■ PROBLEM DETAILS:
When the string "else" is part of a line below, that line should be copied.

■ DATASET RECORDS:
■ ■ ■ ■ ■

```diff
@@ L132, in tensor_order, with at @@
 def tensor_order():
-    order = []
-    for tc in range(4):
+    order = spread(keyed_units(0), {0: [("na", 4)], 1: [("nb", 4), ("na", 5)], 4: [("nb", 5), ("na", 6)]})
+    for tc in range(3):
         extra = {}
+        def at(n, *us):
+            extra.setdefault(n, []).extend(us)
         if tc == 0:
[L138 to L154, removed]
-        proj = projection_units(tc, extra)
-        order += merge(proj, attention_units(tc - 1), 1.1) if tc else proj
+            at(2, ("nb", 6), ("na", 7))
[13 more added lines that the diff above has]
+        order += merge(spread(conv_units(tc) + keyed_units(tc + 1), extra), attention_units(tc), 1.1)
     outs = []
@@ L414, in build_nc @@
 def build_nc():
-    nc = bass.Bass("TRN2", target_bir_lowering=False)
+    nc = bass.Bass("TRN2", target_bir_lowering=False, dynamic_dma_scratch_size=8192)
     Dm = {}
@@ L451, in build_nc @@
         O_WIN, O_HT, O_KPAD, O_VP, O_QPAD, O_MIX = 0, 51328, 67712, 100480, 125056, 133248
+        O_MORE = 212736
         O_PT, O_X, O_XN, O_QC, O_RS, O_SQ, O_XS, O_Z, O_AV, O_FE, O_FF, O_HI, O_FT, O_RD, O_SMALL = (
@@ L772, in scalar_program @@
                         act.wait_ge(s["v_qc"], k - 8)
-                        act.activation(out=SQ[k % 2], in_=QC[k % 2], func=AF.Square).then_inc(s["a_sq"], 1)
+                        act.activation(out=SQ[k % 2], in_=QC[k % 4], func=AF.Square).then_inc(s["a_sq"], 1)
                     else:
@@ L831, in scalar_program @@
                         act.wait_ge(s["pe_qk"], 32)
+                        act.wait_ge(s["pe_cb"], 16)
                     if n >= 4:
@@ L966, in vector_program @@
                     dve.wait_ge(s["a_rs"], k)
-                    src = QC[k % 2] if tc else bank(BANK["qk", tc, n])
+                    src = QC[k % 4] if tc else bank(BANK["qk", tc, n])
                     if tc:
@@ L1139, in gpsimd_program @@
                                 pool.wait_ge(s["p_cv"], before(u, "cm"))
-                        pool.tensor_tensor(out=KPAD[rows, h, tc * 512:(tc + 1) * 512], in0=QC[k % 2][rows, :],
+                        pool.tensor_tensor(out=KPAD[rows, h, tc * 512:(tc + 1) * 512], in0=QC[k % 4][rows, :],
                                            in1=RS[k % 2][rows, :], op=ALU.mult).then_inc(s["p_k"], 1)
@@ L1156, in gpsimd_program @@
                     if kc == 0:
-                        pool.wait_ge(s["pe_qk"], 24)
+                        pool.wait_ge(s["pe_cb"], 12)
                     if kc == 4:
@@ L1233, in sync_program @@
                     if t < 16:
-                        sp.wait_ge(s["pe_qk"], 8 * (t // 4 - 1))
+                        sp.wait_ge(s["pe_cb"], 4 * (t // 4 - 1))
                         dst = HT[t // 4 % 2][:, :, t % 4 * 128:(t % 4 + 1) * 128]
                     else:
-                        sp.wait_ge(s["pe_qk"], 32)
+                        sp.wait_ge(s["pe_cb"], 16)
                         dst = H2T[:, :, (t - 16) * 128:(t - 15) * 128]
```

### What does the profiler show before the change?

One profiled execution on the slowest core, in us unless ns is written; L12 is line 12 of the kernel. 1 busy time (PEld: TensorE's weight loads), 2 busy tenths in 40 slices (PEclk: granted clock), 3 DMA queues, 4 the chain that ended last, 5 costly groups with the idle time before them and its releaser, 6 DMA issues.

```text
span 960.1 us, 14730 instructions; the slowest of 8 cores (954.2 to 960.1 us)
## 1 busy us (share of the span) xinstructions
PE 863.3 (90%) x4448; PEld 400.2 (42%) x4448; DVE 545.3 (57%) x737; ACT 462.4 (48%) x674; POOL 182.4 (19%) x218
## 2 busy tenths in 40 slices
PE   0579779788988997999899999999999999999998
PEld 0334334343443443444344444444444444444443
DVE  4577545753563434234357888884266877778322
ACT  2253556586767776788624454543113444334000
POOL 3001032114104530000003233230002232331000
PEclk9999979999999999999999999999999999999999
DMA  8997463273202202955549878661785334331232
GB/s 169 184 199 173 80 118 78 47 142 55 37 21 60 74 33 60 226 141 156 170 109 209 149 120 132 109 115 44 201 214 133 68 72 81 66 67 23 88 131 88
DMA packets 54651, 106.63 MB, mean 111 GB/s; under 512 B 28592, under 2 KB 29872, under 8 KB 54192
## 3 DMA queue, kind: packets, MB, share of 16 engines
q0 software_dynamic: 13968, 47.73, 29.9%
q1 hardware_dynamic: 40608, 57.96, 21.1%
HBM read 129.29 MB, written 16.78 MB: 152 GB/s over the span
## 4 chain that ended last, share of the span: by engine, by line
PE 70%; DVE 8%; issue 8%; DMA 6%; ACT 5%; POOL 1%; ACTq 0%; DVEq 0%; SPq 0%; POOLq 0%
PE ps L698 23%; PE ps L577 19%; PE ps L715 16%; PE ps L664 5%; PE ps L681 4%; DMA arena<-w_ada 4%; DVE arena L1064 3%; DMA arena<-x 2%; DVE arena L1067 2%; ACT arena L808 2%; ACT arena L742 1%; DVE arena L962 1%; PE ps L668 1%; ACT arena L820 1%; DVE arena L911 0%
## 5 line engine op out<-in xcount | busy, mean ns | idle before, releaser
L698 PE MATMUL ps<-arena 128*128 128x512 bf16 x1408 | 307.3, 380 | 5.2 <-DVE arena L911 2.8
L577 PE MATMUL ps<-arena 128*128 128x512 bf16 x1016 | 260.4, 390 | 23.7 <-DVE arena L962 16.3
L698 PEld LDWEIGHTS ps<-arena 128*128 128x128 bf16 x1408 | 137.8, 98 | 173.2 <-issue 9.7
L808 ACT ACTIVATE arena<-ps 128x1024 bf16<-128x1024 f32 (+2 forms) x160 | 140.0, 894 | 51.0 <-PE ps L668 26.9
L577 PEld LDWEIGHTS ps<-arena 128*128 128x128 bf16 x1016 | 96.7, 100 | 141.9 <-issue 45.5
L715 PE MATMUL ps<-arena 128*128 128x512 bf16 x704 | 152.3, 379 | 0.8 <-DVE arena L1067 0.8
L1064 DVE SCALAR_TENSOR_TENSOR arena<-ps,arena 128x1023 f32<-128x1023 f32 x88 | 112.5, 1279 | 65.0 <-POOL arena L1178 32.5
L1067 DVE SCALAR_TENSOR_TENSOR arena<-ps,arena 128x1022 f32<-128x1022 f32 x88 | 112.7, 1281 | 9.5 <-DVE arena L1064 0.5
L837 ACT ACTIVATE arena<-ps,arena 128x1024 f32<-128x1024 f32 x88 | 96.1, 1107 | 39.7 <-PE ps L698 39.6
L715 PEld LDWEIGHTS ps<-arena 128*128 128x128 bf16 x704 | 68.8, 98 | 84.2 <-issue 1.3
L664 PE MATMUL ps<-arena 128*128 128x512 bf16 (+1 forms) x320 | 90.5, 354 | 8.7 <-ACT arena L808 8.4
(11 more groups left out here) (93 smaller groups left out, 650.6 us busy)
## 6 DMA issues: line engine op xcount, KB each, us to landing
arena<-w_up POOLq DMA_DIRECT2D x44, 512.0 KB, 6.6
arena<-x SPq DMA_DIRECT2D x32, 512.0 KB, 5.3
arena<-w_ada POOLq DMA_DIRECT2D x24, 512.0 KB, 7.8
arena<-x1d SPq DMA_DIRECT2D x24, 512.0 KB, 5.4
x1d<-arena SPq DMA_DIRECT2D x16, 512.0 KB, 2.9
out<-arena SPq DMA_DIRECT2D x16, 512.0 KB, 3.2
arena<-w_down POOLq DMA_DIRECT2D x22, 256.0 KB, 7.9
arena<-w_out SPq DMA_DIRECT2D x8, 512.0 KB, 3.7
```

■ ■ ■ ■ ■

■ TASK RESULT:
-        order += merge(proj, attention_units(tc - 1), 1.1) if tc else proj
                     else:
-                    src = QC[k % 2] if tc else bank(BANK["qk", tc, n])
+                    src = QC[k % 4] if tc else bank(BANK["qk", tc, n])
                     else:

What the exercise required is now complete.